[Dataset excerpts]
○ ○ ○ ○

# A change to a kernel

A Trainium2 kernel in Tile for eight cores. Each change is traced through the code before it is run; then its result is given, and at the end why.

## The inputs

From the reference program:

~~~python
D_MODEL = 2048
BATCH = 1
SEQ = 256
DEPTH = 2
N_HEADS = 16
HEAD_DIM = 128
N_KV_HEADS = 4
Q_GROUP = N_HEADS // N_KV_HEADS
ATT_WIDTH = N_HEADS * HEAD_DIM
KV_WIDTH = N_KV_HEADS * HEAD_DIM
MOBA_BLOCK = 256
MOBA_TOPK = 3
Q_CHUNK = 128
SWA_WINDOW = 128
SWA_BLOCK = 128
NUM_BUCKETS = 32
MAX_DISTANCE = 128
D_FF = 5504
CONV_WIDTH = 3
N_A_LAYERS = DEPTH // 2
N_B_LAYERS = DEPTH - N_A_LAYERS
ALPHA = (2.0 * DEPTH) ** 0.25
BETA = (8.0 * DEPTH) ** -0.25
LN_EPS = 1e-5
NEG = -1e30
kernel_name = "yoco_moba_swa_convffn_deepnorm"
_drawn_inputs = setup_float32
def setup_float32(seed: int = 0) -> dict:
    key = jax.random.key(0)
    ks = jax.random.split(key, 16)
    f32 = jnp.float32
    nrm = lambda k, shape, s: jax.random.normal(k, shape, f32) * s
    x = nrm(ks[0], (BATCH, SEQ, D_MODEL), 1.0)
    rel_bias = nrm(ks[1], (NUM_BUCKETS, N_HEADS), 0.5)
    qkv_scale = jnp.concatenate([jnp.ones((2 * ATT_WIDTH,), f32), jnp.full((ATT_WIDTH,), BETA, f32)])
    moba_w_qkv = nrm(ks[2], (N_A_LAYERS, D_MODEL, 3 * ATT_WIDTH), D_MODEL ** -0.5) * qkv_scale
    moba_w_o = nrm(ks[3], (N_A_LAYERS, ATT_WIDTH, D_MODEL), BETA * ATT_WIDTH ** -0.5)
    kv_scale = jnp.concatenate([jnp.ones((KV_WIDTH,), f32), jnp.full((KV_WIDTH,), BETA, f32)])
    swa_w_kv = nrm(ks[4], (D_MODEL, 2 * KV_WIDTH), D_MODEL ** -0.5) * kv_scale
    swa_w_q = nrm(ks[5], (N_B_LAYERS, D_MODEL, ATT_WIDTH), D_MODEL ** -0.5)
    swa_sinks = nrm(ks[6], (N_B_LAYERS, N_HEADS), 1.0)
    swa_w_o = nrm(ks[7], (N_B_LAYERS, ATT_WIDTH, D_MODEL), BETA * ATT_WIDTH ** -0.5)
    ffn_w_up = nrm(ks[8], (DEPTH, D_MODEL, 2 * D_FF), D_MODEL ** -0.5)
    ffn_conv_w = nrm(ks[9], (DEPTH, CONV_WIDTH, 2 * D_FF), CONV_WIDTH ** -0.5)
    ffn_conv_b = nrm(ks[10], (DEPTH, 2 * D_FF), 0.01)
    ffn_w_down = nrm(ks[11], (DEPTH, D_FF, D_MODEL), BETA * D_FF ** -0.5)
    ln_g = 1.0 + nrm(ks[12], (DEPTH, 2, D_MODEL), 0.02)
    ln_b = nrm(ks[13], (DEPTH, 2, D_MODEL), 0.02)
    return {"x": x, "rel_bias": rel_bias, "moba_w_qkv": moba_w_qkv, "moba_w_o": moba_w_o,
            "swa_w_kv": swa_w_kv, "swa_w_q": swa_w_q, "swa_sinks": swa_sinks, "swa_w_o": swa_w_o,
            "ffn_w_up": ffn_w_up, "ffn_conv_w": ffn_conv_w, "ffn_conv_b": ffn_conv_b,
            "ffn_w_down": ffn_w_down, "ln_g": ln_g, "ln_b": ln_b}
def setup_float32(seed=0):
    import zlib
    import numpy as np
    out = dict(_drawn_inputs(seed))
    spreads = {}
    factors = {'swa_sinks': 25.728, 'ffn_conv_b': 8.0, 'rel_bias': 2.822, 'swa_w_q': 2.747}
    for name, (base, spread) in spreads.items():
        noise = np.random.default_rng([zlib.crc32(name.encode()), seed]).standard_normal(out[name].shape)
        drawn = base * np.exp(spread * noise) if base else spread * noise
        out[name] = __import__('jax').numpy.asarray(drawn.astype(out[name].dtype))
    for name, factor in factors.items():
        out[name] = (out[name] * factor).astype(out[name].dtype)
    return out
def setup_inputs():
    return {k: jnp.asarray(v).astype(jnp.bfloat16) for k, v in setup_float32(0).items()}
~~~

○ ○ ○ ○

Type the records out again. Match them exactly.

# A change to a kernel

A Trainium2 kernel in Tile for eight cores. Each change is traced through the code before it is run; then its result is given, and at the end why.

## The inputs

From the reference program:

~~~python
D_MODEL = 2048
BATCH = 1
SEQ = 256
DEPTH = 2
N_HEADS = 16
HEAD_DIM = 128
N_KV_HEADS = 4
Q_GROUP = N_HEADS // N_KV_HEADS
ATT_WIDTH = N_HEADS * HEAD_DIM
KV_WIDTH = N_KV_HEADS * HEAD_DIM
MOBA_BLOCK = 256
MOBA_TOPK = 3
Q_CHUNK = 128
SWA_WINDOW = 128
SWA_BLOCK = 128
NUM_BUCKETS = 32
MAX_DISTANCE = 128
D_FF = 5504
CONV_WIDTH = 3
N_A_LAYERS = DEPTH // 2
N_B_LAYERS = DEPTH - N_A_LAYERS
ALPHA = (2.0 * DEPTH) ** 0.25
BETA = (8.0 * DEPTH) ** -0.25
LN_EPS = 1e-5
NEG = -1e30
kernel_name = "yoco_moba_swa_convffn_deepnorm"
_drawn_inputs = setup_float32
def setup_float32(seed: int = 0) -> dict:
    key = jax.random.key(0)
    ks = jax.random.split(key, 16)
    f32 = jnp.float32
    nrm = lambda k, shape, s: jax.random.normal(k, shape, f32) * s
    x = nrm(ks[0], (BATCH, SEQ, D_MODEL), 1.0)
    rel_bias = nrm(ks[1], (NUM_BUCKETS, N_HEADS), 0.5)
    qkv_scale = jnp.concatenate([jnp.ones((2 * ATT_WIDTH,), f32), jnp.full((ATT_WIDTH,), BETA, f32)])
    moba_w_qkv = nrm(ks[2], (N_A_LAYERS, D_MODEL, 3 * ATT_WIDTH), D_MODEL ** -0.5) * qkv_scale
    moba_w_o = nrm(ks[3], (N_A_LAYERS, ATT_WIDTH, D_MODEL), BETA * ATT_WIDTH ** -0.5)
    kv_scale = jnp.concatenate([jnp.ones((KV_WIDTH,), f32), jnp.full((KV_WIDTH,), BETA, f32)])
    swa_w_kv = nrm(ks[4], (D_MODEL, 2 * KV_WIDTH), D_MODEL ** -0.5) * kv_scale
    swa_w_q = nrm(ks[5], (N_B_LAYERS, D_MODEL, ATT_WIDTH), D_MODEL ** -0.5)
    swa_sinks = nrm(ks[6], (N_B_LAYERS, N_HEADS), 1.0)
    swa_w_o = nrm(ks[7], (N_B_LAYERS, ATT_WIDTH, D_MODEL), BETA * ATT_WIDTH ** -0.5)
    ffn_w_up = nrm(ks[8], (DEPTH, D_MODEL, 2 * D_FF), D_MODEL ** -0.5)
    ffn_conv_w = nrm(ks[9], (DEPTH, CONV_WIDTH, 2 * D_FF), CONV_WIDTH ** -0.5)
    ffn_conv_b = nrm(ks[10], (DEPTH, 2 * D_FF), 0.01)
    ffn_w_down = nrm(ks[11], (DEPTH, D_FF, D_MODEL), BETA * D_FF ** -0.5)
    ln_g = 1.0 + nrm(ks[12], (DEPTH, 2, D_MODEL), 0.02)
    ln_b = nrm(ks[13], (DEPTH, 2, D_MODEL), 0.02)
    return {"x": x, "rel_bias": rel_bias, "moba_w_qkv": moba_w_qkv, "moba_w_o": moba_w_o,
            "swa_w_kv": swa_w_kv, "swa_w_q": swa_w_q, "swa_sinks": swa_sinks, "swa_w_o": swa_w_o,
            "ffn_w_up": ffn_w_up, "ffn_conv_w": ffn_conv_w, "ffn_conv_b": ffn_conv_b,
            "ffn_w_down": ffn_w_down, "ln_g": ln_g, "ln_b": ln_b}
def setup_float32(seed=0):
    import zlib
    import numpy as np
    out = dict(_drawn_inputs(seed))
    spreads = {}
    factors = {'swa_sinks': 25.728, 'ffn_conv_b': 8.0, 'rel_bias': 2.822, 'swa_w_q': 2.747}
    for name, (base, spread) in spreads.items():
        noise = np.random.default_rng([zlib.crc32(name.encode()), seed]).standard_normal(out[name].shape)
        drawn = base * np.exp(spread * noise) if base else spread * noise
        out[name] = __import__('jax').numpy.asarray(drawn.astype(out[name].dtype))
    for name, factor in factors.items():
        out[name] = (out[name] * factor).astype(out[name].dtype)
    return out
def setup_inputs():
    return {k: jnp.asarray(v).astype(jnp.bfloat16) for k, v in setup_float32(0).items()}
~~~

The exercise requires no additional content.